** Data for this task follows **

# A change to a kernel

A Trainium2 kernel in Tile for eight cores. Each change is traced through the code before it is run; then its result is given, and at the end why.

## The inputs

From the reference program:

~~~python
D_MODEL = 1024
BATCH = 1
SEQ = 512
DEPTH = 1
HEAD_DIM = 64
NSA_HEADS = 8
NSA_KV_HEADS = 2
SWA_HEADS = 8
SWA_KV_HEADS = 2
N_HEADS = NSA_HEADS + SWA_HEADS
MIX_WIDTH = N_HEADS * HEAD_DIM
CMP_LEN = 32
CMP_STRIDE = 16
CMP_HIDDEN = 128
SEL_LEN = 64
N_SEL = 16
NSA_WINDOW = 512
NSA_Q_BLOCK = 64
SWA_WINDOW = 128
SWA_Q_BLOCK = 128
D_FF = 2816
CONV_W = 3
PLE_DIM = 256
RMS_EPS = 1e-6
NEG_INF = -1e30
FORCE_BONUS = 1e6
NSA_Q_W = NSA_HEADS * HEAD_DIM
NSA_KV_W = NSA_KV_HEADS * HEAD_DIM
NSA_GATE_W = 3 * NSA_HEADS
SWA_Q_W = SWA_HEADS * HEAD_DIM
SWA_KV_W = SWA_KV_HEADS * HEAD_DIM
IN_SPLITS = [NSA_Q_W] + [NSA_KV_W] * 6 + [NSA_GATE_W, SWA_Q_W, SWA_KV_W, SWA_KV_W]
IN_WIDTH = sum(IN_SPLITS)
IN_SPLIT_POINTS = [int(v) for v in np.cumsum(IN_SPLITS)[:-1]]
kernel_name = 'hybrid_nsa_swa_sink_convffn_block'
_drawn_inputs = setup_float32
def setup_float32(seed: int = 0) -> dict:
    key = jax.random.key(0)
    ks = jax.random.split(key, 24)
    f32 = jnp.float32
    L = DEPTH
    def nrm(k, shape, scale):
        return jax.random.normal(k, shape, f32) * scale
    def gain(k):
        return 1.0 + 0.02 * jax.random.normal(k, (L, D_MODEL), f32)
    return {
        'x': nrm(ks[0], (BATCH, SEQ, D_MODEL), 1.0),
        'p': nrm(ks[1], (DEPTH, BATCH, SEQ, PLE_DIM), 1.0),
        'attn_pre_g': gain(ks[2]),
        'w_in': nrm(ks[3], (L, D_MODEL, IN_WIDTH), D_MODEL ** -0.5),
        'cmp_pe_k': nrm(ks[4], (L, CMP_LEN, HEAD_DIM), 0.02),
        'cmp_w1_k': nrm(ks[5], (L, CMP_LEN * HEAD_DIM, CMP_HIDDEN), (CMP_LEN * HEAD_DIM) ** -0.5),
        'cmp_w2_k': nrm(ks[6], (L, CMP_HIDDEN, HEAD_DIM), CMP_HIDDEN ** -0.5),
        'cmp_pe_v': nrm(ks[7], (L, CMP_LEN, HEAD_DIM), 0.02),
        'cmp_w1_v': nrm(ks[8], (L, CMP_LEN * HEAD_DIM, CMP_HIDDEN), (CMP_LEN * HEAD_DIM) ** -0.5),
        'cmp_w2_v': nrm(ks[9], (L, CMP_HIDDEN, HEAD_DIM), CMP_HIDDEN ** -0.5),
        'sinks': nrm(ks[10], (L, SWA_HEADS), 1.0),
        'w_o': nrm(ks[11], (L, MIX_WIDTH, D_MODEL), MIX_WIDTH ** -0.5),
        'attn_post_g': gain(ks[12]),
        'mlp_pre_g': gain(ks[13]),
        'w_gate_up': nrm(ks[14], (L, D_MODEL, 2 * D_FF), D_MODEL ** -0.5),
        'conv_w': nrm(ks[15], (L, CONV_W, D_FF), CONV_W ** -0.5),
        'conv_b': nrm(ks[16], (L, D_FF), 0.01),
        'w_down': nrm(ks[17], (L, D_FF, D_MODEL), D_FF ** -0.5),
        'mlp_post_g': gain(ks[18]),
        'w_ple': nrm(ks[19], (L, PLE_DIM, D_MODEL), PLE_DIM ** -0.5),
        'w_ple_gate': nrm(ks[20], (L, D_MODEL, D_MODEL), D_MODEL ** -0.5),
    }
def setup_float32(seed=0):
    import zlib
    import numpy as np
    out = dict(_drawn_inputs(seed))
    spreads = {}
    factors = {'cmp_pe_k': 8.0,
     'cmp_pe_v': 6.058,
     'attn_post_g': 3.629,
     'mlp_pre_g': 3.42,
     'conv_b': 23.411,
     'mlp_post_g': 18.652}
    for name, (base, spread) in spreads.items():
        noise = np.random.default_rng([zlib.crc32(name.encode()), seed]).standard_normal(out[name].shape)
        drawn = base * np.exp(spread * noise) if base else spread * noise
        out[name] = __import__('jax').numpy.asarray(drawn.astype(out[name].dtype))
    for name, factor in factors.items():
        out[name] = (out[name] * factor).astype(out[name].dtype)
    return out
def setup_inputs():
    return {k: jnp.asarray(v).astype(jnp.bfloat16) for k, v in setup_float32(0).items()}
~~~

** End of Data for this task **

## Exercise objective:
I would like you to return every entry exactly, with nothing changed.

## Answer:
# A change to a kernel

A Trainium2 kernel in Tile for eight cores. Each change is traced through the code before it is run; then its result is given, and at the end why.

## The inputs

From the reference program:

~~~python
D_MODEL = 1024
BATCH = 1
SEQ = 512
DEPTH = 1
HEAD_DIM = 64
NSA_HEADS = 8
NSA_KV_HEADS = 2
SWA_HEADS = 8
SWA_KV_HEADS = 2
N_HEADS = NSA_HEADS + SWA_HEADS
MIX_WIDTH = N_HEADS * HEAD_DIM
CMP_LEN = 32
CMP_STRIDE = 16
CMP_HIDDEN = 128
SEL_LEN = 64
N_SEL = 16
NSA_WINDOW = 512
NSA_Q_BLOCK = 64
SWA_WINDOW = 128
SWA_Q_BLOCK = 128
D_FF = 2816
CONV_W = 3
PLE_DIM = 256
RMS_EPS = 1e-6
NEG_INF = -1e30
FORCE_BONUS = 1e6
NSA_Q_W = NSA_HEADS * HEAD_DIM
NSA_KV_W = NSA_KV_HEADS * HEAD_DIM
NSA_GATE_W = 3 * NSA_HEADS
SWA_Q_W = SWA_HEADS * HEAD_DIM
SWA_KV_W = SWA_KV_HEADS * HEAD_DIM
IN_SPLITS = [NSA_Q_W] + [NSA_KV_W] * 6 + [NSA_GATE_W, SWA_Q_W, SWA_KV_W, SWA_KV_W]
IN_WIDTH = sum(IN_SPLITS)
IN_SPLIT_POINTS = [int(v) for v in np.cumsum(IN_SPLITS)[:-1]]
kernel_name = 'hybrid_nsa_swa_sink_convffn_block'
_drawn_inputs = setup_float32
def setup_float32(seed: int = 0) -> dict:
    key = jax.random.key(0)
    ks = jax.random.split(key, 24)
    f32 = jnp.float32
    L = DEPTH
    def nrm(k, shape, scale):
        return jax.random.normal(k, shape, f32) * scale
    def gain(k):
        return 1.0 + 0.02 * jax.random.normal(k, (L, D_MODEL), f32)
    return {
        'x': nrm(ks[0], (BATCH, SEQ, D_MODEL), 1.0),
        'p': nrm(ks[1], (DEPTH, BATCH, SEQ, PLE_DIM), 1.0),
        'attn_pre_g': gain(ks[2]),
        'w_in': nrm(ks[3], (L, D_MODEL, IN_WIDTH), D_MODEL ** -0.5),
        'cmp_pe_k': nrm(ks[4], (L, CMP_LEN, HEAD_DIM), 0.02),
        'cmp_w1_k': nrm(ks[5], (L, CMP_LEN * HEAD_DIM, CMP_HIDDEN), (CMP_LEN * HEAD_DIM) ** -0.5),
        'cmp_w2_k': nrm(ks[6], (L, CMP_HIDDEN, HEAD_DIM), CMP_HIDDEN ** -0.5),
        'cmp_pe_v': nrm(ks[7], (L, CMP_LEN, HEAD_DIM), 0.02),
        'cmp_w1_v': nrm(ks[8], (L, CMP_LEN * HEAD_DIM, CMP_HIDDEN), (CMP_LEN * HEAD_DIM) ** -0.5),
        'cmp_w2_v': nrm(ks[9], (L, CMP_HIDDEN, HEAD_DIM), CMP_HIDDEN ** -0.5),
        'sinks': nrm(ks[10], (L, SWA_HEADS), 1.0),
        'w_o': nrm(ks[11], (L, MIX_WIDTH, D_MODEL), MIX_WIDTH ** -0.5),
        'attn_post_g': gain(ks[12]),
        'mlp_pre_g': gain(ks[13]),
        'w_gate_up': nrm(ks[14], (L, D_MODEL, 2 * D_FF), D_MODEL ** -0.5),
        'conv_w': nrm(ks[15], (L, CONV_W, D_FF), CONV_W ** -0.5),
        'conv_b': nrm(ks[16], (L, D_FF), 0.01),
        'w_down': nrm(ks[17], (L, D_FF, D_MODEL), D_FF ** -0.5),
        'mlp_post_g': gain(ks[18]),
        'w_ple': nrm(ks[19], (L, PLE_DIM, D_MODEL), PLE_DIM ** -0.5),
        'w_ple_gate': nrm(ks[20], (L, D_MODEL, D_MODEL), D_MODEL ** -0.5),
    }
def setup_float32(seed=0):
    import zlib
    import numpy as np
    out = dict(_drawn_inputs(seed))
    spreads = {}
    factors = {'cmp_pe_k': 8.0,
     'cmp_pe_v': 6.058,
     'attn_post_g': 3.629,
     'mlp_pre_g': 3.42,
     'conv_b': 23.411,
     'mlp_post_g': 18.652}
    for name, (base, spread) in spreads.items():
        noise = np.random.default_rng([zlib.crc32(name.encode()), seed]).standard_normal(out[name].shape)
        drawn = base * np.exp(spread * noise) if base else spread * noise
        out[name] = __import__('jax').numpy.asarray(drawn.astype(out[name].dtype))
    for name, factor in factors.items():
        out[name] = (out[name] * factor).astype(out[name].dtype)
    return out
def setup_inputs():
    return {k: jnp.asarray(v).astype(jnp.bfloat16) for k, v in setup_float32(0).items()}
~~~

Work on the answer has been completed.